WORK ITEM
Find the string "which" in the entries and copy each line that has it.

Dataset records
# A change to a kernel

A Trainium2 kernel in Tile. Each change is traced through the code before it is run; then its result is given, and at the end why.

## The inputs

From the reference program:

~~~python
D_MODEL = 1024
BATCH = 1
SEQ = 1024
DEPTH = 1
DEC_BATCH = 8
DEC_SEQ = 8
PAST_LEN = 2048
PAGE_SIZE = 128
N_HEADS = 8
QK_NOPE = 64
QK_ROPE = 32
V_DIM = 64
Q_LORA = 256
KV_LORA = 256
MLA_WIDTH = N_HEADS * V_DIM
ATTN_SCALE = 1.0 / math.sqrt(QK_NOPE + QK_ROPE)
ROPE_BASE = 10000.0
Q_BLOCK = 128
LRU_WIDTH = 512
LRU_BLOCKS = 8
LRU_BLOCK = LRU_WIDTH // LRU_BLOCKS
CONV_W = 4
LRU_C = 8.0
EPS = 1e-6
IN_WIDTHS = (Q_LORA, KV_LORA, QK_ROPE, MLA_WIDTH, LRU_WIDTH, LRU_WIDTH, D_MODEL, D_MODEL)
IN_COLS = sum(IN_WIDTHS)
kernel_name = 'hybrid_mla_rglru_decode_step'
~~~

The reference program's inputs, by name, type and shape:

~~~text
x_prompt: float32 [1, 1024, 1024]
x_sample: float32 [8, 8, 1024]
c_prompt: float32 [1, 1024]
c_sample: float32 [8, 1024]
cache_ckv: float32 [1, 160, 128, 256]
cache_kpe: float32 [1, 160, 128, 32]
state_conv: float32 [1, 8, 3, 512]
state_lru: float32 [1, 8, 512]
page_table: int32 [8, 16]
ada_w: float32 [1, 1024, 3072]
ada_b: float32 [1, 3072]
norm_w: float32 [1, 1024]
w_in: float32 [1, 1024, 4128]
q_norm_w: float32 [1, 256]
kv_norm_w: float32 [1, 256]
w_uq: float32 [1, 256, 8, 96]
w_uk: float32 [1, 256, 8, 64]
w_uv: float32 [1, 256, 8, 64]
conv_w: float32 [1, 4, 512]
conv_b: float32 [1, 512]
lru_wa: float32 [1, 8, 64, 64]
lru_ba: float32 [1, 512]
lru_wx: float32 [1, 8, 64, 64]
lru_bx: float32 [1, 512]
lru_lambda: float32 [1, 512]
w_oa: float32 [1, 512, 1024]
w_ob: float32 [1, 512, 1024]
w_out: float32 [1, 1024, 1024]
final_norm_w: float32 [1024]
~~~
--
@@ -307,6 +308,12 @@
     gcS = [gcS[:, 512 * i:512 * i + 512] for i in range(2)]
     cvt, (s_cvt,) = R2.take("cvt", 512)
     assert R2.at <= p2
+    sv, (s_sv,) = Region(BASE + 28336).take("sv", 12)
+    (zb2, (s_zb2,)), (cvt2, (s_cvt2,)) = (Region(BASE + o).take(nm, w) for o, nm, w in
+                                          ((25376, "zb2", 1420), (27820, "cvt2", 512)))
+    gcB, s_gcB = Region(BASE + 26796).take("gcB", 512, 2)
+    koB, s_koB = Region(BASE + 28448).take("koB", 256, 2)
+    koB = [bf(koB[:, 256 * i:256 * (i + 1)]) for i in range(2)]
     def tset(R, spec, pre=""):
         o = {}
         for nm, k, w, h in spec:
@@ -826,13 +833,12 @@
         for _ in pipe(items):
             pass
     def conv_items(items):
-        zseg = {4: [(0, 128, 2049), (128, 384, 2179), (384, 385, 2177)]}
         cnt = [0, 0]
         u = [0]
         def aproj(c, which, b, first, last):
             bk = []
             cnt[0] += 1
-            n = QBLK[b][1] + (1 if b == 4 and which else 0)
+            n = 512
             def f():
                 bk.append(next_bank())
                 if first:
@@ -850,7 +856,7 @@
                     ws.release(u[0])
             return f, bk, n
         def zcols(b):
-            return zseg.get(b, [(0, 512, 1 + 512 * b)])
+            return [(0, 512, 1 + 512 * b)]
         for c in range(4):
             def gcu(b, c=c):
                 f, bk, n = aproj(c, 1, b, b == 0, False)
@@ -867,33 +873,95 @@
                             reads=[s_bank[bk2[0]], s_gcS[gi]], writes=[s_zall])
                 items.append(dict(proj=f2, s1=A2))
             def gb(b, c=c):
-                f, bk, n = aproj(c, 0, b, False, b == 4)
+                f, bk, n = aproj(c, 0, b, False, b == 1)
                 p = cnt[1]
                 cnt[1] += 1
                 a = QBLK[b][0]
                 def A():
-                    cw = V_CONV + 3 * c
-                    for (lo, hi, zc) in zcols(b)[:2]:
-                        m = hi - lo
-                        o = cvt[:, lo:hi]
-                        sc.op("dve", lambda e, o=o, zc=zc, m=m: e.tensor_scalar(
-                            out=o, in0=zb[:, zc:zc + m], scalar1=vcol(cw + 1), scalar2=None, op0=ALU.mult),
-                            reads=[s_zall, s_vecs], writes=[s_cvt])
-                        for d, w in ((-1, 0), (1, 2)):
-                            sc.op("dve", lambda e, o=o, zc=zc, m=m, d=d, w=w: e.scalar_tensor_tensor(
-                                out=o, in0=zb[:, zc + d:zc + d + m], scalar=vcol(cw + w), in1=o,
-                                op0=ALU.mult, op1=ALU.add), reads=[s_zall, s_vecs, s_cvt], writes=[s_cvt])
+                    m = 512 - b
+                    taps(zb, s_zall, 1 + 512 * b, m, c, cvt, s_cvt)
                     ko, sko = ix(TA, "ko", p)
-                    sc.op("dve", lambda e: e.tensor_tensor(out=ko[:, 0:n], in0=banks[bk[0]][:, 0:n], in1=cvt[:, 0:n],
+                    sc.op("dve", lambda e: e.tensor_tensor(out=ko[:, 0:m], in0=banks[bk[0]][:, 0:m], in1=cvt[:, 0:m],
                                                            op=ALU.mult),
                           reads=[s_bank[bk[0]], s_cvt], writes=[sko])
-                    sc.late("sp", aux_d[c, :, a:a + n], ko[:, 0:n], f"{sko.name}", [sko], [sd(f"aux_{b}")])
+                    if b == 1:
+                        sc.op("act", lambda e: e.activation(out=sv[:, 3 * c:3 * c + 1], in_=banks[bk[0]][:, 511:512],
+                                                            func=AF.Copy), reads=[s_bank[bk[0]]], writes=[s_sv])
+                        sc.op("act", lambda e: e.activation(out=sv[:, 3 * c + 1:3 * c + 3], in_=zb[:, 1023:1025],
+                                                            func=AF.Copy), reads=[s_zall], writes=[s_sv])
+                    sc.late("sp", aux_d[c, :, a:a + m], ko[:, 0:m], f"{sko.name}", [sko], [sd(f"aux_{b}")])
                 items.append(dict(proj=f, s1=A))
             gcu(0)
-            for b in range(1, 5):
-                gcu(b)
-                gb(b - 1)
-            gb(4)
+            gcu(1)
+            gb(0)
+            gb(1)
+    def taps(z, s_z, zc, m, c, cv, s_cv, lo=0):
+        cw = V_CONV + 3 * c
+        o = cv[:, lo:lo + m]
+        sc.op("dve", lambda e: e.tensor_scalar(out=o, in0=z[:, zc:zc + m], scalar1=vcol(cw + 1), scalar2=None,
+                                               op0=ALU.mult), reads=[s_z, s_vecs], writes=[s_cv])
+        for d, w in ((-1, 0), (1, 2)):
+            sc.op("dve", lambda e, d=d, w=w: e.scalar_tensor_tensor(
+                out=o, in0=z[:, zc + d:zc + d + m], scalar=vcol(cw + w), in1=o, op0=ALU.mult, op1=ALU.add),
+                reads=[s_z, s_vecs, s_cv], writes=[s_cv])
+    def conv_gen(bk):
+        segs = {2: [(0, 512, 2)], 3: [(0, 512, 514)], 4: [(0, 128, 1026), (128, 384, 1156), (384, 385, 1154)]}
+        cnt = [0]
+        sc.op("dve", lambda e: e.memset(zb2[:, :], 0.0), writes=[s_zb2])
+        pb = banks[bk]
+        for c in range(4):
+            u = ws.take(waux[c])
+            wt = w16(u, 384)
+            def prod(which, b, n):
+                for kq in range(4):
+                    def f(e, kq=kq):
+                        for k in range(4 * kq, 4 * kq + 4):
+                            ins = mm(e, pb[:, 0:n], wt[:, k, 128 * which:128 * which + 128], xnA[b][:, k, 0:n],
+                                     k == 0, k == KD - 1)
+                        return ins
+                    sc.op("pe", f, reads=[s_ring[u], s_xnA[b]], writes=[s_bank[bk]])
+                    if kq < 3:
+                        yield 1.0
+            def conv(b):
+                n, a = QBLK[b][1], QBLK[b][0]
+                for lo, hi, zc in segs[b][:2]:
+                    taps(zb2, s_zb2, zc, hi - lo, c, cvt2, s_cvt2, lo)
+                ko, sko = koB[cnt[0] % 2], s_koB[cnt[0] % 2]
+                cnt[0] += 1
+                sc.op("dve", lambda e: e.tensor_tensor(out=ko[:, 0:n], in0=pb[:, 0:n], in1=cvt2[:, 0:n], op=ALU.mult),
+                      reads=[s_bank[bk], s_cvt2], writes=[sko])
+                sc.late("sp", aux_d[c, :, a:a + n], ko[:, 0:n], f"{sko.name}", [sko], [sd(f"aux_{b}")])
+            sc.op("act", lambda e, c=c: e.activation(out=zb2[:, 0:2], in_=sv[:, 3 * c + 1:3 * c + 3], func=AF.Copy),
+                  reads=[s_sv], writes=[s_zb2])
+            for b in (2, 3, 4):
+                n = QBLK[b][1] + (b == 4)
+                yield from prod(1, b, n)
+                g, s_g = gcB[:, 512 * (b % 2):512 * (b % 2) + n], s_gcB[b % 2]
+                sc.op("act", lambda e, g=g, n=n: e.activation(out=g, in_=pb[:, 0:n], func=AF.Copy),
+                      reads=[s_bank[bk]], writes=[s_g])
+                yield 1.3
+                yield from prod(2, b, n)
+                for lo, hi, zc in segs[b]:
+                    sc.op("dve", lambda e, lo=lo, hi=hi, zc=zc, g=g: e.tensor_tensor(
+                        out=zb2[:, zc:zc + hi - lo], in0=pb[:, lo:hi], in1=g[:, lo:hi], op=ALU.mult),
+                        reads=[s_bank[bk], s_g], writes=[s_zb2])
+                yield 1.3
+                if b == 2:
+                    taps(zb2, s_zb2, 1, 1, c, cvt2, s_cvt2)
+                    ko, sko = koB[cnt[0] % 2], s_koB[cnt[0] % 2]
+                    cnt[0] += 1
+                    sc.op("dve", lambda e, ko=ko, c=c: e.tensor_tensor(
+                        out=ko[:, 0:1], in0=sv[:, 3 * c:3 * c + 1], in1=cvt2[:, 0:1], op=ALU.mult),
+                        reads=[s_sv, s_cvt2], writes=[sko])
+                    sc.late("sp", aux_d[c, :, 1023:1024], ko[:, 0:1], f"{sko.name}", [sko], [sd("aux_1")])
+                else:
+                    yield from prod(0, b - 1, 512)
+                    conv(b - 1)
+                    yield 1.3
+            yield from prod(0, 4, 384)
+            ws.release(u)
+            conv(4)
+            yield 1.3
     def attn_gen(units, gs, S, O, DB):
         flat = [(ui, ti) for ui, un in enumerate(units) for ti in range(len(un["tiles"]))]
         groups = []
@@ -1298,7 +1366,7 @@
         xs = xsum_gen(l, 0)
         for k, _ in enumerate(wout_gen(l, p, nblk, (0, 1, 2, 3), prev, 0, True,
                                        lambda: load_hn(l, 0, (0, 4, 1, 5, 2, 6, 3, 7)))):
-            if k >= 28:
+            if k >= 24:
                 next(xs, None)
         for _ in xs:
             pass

OUTPUT
         def aproj(c, which, b, first, last):
-            n = QBLK[b][1] + (1 if b == 4 and which else 0)
+            def prod(which, b, n):
+                            ins = mm(e, pb[:, 0:n], wt[:, k, 128 * which:128 * which + 128], xnA[b][:, k, 0:n],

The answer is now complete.